**Provided material**.
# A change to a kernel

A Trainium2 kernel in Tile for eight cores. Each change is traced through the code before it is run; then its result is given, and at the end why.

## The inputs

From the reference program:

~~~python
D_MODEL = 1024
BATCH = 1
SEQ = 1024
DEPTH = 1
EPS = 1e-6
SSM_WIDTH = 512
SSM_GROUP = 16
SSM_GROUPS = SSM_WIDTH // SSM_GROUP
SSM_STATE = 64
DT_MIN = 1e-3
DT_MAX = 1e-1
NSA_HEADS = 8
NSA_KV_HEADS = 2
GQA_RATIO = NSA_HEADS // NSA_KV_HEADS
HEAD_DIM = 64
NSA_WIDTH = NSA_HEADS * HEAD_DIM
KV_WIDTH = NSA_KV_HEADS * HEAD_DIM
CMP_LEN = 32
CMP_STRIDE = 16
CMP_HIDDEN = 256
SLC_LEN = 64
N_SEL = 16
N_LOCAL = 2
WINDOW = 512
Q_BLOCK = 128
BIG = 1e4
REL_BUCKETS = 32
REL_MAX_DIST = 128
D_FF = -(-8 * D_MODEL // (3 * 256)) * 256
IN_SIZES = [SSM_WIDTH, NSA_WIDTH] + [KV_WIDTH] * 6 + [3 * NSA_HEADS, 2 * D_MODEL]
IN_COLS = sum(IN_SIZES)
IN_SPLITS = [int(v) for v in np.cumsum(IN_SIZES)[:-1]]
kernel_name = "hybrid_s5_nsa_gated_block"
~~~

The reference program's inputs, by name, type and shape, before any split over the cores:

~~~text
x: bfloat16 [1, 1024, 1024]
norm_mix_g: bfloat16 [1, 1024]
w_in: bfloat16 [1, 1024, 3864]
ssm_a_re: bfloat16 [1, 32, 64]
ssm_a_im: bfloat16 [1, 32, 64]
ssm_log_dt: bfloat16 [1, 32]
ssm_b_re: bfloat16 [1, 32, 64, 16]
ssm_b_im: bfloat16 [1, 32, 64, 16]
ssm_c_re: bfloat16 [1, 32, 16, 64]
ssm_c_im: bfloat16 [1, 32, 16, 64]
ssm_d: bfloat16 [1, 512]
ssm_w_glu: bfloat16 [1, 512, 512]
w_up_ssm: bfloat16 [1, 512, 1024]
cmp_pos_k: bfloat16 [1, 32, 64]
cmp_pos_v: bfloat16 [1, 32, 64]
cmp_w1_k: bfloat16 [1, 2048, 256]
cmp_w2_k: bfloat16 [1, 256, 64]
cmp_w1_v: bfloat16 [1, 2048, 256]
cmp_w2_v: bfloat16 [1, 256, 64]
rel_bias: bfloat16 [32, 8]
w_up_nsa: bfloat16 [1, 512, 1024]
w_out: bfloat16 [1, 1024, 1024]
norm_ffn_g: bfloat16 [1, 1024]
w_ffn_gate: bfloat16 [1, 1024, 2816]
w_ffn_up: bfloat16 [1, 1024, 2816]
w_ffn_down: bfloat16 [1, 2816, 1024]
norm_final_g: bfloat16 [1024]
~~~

**How to complete this task**. Repeat the records verbatim, every one of them.

**Task solution**.
# A change to a kernel

A Trainium2 kernel in Tile for eight cores. Each change is traced through the code before it is run; then its result is given, and at the end why.

## The inputs

From the reference program:

~~~python
D_MODEL = 1024
BATCH = 1
SEQ = 1024
DEPTH = 1
EPS = 1e-6
SSM_WIDTH = 512
SSM_GROUP = 16
SSM_GROUPS = SSM_WIDTH // SSM_GROUP
SSM_STATE = 64
DT_MIN = 1e-3
DT_MAX = 1e-1
NSA_HEADS = 8
NSA_KV_HEADS = 2
GQA_RATIO = NSA_HEADS // NSA_KV_HEADS
HEAD_DIM = 64
NSA_WIDTH = NSA_HEADS * HEAD_DIM
KV_WIDTH = NSA_KV_HEADS * HEAD_DIM
CMP_LEN = 32
CMP_STRIDE = 16
CMP_HIDDEN = 256
SLC_LEN = 64
N_SEL = 16
N_LOCAL = 2
WINDOW = 512
Q_BLOCK = 128
BIG = 1e4
REL_BUCKETS = 32
REL_MAX_DIST = 128
D_FF = -(-8 * D_MODEL // (3 * 256)) * 256
IN_SIZES = [SSM_WIDTH, NSA_WIDTH] + [KV_WIDTH] * 6 + [3 * NSA_HEADS, 2 * D_MODEL]
IN_COLS = sum(IN_SIZES)
IN_SPLITS = [int(v) for v in np.cumsum(IN_SIZES)[:-1]]
kernel_name = "hybrid_s5_nsa_gated_block"
~~~

The reference program's inputs, by name, type and shape, before any split over the cores:

~~~text
x: bfloat16 [1, 1024, 1024]
norm_mix_g: bfloat16 [1, 1024]
w_in: bfloat16 [1, 1024, 3864]
ssm_a_re: bfloat16 [1, 32, 64]
ssm_a_im: bfloat16 [1, 32, 64]
ssm_log_dt: bfloat16 [1, 32]
ssm_b_re: bfloat16 [1, 32, 64, 16]
ssm_b_im: bfloat16 [1, 32, 64, 16]
ssm_c_re: bfloat16 [1, 32, 16, 64]
ssm_c_im: bfloat16 [1, 32, 16, 64]
ssm_d: bfloat16 [1, 512]
ssm_w_glu: bfloat16 [1, 512, 512]
w_up_ssm: bfloat16 [1, 512, 1024]
cmp_pos_k: bfloat16 [1, 32, 64]
cmp_pos_v: bfloat16 [1, 32, 64]
cmp_w1_k: bfloat16 [1, 2048, 256]
cmp_w2_k: bfloat16 [1, 256, 64]
cmp_w1_v: bfloat16 [1, 2048, 256]
cmp_w2_v: bfloat16 [1, 256, 64]
rel_bias: bfloat16 [32, 8]
w_up_nsa: bfloat16 [1, 512, 1024]
w_out: bfloat16 [1, 1024, 1024]
norm_ffn_g: bfloat16 [1, 1024]
w_ffn_gate: bfloat16 [1, 1024, 2816]
w_ffn_up: bfloat16 [1, 1024, 2816]
w_ffn_down: bfloat16 [1, 2816, 1024]
norm_final_g: bfloat16 [1024]
~~~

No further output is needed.